- _Aim of the exercise_
Please copy each line of the listing below in which the word "subtract" appears.

- _Task input_

════

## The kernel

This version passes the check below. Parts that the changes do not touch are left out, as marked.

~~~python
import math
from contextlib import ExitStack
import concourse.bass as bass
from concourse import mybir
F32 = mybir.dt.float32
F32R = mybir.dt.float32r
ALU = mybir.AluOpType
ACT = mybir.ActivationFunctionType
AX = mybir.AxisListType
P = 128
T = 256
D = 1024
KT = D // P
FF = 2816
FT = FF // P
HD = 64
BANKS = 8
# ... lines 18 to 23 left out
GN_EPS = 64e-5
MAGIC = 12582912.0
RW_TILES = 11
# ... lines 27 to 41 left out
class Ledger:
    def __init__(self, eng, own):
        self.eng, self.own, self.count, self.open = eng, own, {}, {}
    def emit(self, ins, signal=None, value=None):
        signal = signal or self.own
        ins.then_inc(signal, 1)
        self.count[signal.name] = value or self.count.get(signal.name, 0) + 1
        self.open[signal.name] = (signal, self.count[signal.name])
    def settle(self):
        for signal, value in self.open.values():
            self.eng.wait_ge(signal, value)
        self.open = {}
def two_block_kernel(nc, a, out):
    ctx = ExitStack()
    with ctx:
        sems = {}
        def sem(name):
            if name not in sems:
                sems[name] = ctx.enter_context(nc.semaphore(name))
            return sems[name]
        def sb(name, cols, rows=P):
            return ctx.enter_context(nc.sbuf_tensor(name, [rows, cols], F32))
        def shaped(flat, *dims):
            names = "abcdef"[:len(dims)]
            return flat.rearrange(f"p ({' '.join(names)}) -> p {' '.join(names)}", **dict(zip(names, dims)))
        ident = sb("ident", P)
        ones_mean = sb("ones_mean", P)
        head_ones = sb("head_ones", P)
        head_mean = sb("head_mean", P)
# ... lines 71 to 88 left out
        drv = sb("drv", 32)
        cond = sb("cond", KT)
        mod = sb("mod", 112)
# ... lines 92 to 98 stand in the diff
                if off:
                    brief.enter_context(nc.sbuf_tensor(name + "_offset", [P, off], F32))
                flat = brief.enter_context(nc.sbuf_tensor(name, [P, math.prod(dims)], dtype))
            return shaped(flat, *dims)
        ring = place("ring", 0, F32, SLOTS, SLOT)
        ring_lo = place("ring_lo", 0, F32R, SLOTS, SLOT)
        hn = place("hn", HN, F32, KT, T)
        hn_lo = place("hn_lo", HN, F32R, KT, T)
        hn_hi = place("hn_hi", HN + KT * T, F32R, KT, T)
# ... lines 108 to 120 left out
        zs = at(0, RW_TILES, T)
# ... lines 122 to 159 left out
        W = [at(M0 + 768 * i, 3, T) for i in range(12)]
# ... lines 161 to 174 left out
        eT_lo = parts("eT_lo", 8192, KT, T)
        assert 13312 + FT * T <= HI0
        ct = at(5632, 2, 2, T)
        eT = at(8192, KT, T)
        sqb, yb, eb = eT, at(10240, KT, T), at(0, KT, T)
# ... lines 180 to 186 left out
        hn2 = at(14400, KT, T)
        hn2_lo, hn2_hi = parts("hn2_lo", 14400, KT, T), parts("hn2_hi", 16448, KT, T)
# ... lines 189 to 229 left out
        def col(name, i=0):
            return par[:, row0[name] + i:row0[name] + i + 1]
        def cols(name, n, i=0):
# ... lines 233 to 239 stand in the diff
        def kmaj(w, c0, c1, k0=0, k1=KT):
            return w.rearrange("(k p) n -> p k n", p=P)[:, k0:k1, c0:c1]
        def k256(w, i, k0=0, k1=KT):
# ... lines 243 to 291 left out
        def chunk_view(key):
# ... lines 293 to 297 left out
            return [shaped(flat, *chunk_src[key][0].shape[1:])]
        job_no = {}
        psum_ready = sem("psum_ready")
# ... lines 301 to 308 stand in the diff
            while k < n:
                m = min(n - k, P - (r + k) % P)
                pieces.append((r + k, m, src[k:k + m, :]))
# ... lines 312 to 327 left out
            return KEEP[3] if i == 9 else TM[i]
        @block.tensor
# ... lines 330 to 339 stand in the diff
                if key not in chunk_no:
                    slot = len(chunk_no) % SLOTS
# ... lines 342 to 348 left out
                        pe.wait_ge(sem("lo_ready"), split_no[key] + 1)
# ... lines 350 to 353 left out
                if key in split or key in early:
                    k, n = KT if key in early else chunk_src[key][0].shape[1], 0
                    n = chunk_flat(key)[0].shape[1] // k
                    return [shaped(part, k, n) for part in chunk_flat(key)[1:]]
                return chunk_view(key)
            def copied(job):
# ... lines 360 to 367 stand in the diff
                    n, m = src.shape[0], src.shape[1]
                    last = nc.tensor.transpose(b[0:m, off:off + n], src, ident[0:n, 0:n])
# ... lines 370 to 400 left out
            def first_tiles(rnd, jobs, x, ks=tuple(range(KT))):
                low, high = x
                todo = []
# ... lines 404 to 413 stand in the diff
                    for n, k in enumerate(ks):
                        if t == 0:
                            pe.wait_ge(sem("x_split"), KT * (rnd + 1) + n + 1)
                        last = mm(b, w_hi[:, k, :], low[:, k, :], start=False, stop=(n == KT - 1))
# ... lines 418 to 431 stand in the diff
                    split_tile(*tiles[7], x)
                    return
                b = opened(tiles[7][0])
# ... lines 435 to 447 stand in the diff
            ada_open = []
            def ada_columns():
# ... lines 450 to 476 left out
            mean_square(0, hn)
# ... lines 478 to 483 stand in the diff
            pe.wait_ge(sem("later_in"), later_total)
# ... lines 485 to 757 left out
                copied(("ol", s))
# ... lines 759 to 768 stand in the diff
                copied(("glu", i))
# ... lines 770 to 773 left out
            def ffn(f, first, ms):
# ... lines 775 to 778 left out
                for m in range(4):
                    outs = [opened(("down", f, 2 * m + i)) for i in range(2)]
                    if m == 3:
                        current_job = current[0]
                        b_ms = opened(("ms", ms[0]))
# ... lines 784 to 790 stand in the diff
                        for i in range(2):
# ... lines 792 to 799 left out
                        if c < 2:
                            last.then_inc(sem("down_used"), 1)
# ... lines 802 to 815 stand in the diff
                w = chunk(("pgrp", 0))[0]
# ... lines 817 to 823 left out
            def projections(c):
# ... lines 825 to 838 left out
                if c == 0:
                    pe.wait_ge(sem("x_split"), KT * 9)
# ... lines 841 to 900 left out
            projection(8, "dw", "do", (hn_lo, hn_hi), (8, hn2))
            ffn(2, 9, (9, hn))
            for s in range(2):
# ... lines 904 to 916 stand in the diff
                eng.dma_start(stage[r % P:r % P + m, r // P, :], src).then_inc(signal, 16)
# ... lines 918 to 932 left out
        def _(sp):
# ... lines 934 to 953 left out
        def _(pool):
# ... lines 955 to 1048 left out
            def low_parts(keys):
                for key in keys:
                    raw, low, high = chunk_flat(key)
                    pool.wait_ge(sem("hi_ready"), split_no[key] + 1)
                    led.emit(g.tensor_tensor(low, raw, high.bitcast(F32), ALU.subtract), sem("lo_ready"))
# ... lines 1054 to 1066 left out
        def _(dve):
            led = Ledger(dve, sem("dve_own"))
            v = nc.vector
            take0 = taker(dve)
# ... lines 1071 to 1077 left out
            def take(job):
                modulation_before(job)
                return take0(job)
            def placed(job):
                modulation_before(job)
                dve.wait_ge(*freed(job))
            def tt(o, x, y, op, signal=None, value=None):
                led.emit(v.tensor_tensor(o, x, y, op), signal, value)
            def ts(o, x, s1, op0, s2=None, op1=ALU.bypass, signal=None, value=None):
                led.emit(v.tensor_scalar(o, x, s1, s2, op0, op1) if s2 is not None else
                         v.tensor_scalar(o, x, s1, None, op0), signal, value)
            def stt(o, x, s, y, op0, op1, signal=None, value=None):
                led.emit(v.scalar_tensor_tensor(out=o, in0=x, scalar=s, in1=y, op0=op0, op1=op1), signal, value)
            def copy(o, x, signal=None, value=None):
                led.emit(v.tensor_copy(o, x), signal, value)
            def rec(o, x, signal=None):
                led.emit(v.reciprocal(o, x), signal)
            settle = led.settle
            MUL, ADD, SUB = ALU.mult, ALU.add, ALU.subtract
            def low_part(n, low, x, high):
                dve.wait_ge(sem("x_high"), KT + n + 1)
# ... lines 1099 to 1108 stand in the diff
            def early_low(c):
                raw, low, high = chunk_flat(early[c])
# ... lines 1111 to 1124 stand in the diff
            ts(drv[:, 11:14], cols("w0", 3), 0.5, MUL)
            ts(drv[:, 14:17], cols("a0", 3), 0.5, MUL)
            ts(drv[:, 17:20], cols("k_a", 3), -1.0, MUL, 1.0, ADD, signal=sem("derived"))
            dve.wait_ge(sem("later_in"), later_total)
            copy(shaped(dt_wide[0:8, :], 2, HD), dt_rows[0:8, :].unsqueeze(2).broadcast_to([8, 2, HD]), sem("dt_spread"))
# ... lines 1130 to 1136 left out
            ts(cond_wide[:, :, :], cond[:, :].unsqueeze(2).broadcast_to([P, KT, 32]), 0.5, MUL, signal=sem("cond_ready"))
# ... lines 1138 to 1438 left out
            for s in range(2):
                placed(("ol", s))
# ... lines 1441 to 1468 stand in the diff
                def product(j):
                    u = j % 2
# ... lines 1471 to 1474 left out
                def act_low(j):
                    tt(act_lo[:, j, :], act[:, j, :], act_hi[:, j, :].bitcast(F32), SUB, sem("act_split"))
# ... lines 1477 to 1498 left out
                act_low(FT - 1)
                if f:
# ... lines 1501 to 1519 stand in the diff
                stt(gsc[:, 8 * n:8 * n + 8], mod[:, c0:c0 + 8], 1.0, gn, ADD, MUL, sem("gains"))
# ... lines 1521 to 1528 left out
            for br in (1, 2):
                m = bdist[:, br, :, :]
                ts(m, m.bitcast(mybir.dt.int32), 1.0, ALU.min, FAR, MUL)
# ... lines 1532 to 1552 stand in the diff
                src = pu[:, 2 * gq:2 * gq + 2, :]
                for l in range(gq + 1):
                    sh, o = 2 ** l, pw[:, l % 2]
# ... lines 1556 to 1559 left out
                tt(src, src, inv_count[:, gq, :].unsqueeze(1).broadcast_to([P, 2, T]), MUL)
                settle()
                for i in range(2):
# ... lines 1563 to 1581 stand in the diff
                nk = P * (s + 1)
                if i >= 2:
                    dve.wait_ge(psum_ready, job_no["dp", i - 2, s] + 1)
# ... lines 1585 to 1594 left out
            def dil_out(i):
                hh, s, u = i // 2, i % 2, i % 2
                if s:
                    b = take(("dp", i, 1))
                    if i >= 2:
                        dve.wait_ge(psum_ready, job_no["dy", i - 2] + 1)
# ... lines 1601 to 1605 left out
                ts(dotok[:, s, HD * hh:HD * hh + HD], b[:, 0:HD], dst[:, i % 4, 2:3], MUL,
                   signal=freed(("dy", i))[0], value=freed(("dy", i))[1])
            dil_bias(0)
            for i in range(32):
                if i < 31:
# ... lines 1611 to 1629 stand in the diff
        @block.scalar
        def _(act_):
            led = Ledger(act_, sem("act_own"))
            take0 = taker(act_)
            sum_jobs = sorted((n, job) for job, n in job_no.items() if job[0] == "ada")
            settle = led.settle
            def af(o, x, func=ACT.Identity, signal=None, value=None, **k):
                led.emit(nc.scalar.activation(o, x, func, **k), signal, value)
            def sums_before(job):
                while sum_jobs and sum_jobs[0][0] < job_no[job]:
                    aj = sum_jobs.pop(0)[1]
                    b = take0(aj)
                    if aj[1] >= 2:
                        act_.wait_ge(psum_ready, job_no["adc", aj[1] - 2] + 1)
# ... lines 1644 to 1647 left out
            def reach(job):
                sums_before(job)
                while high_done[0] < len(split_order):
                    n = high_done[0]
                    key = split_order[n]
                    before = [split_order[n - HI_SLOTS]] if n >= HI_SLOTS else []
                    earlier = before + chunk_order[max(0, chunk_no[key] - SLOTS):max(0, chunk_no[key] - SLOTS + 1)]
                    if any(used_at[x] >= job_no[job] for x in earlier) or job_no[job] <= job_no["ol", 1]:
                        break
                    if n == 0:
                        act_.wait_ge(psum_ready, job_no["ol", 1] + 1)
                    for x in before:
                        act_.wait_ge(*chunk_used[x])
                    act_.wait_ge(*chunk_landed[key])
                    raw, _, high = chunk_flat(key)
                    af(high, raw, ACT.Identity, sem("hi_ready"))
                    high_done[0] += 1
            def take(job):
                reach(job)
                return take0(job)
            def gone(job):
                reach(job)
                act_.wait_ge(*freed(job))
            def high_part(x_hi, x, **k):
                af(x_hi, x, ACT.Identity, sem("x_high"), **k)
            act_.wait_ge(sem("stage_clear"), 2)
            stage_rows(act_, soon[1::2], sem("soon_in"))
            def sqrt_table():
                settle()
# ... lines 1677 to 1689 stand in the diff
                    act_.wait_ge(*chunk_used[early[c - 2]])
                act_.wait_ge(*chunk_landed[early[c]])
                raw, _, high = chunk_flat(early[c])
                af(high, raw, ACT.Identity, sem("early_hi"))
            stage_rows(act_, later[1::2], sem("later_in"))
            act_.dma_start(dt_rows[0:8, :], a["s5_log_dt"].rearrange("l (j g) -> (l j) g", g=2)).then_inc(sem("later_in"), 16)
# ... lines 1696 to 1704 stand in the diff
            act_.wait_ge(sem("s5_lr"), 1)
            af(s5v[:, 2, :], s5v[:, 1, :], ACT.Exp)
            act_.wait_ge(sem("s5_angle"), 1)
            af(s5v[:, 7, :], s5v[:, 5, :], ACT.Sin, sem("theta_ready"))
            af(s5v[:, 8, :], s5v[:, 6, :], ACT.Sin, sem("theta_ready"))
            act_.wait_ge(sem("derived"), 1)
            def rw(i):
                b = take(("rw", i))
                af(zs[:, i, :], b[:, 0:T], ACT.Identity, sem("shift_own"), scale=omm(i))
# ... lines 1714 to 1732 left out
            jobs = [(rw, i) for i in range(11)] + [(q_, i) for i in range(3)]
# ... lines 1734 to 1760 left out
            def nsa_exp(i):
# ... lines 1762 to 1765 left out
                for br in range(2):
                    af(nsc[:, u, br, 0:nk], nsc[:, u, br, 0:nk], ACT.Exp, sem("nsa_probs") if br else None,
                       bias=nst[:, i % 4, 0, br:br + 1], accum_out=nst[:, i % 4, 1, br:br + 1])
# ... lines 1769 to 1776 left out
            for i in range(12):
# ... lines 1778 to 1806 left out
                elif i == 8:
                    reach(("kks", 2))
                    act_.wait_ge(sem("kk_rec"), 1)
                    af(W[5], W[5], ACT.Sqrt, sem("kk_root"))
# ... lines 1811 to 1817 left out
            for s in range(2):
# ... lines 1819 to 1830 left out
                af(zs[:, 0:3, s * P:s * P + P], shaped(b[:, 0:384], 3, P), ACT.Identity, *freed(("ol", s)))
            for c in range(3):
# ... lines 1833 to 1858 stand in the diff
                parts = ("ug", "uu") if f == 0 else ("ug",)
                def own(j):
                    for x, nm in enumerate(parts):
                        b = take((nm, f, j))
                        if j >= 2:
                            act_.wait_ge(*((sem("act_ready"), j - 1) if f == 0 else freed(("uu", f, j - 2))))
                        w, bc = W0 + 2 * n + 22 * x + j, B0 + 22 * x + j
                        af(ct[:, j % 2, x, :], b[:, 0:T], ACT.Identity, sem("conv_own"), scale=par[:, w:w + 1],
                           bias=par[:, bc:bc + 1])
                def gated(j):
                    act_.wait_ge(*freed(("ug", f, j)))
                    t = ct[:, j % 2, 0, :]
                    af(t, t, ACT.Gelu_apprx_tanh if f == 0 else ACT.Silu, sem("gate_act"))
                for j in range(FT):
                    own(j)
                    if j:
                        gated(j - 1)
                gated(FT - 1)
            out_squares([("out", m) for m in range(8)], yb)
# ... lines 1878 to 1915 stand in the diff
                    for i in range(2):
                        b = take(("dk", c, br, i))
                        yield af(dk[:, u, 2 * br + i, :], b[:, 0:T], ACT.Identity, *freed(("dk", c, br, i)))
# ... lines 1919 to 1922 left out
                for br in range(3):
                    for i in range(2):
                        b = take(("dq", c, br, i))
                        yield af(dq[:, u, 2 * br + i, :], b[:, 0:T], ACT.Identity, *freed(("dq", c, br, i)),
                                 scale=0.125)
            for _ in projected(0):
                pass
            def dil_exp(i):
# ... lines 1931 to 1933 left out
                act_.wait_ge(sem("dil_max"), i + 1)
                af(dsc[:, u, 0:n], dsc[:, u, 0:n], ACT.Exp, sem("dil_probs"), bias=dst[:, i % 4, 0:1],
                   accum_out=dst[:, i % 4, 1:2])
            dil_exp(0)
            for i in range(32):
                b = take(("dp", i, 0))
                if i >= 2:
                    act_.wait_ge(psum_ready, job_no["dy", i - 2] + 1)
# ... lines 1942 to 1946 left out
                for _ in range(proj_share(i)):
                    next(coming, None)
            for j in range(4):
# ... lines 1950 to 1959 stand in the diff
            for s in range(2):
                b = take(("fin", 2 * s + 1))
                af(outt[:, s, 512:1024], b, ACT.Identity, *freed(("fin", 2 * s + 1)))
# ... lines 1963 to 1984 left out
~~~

════

- _Written solution_
                    led.emit(g.tensor_tensor(low, raw, high.bitcast(F32), ALU.subtract), sem("lo_ready"))
            MUL, ADD, SUB = ALU.mult, ALU.add, ALU.subtract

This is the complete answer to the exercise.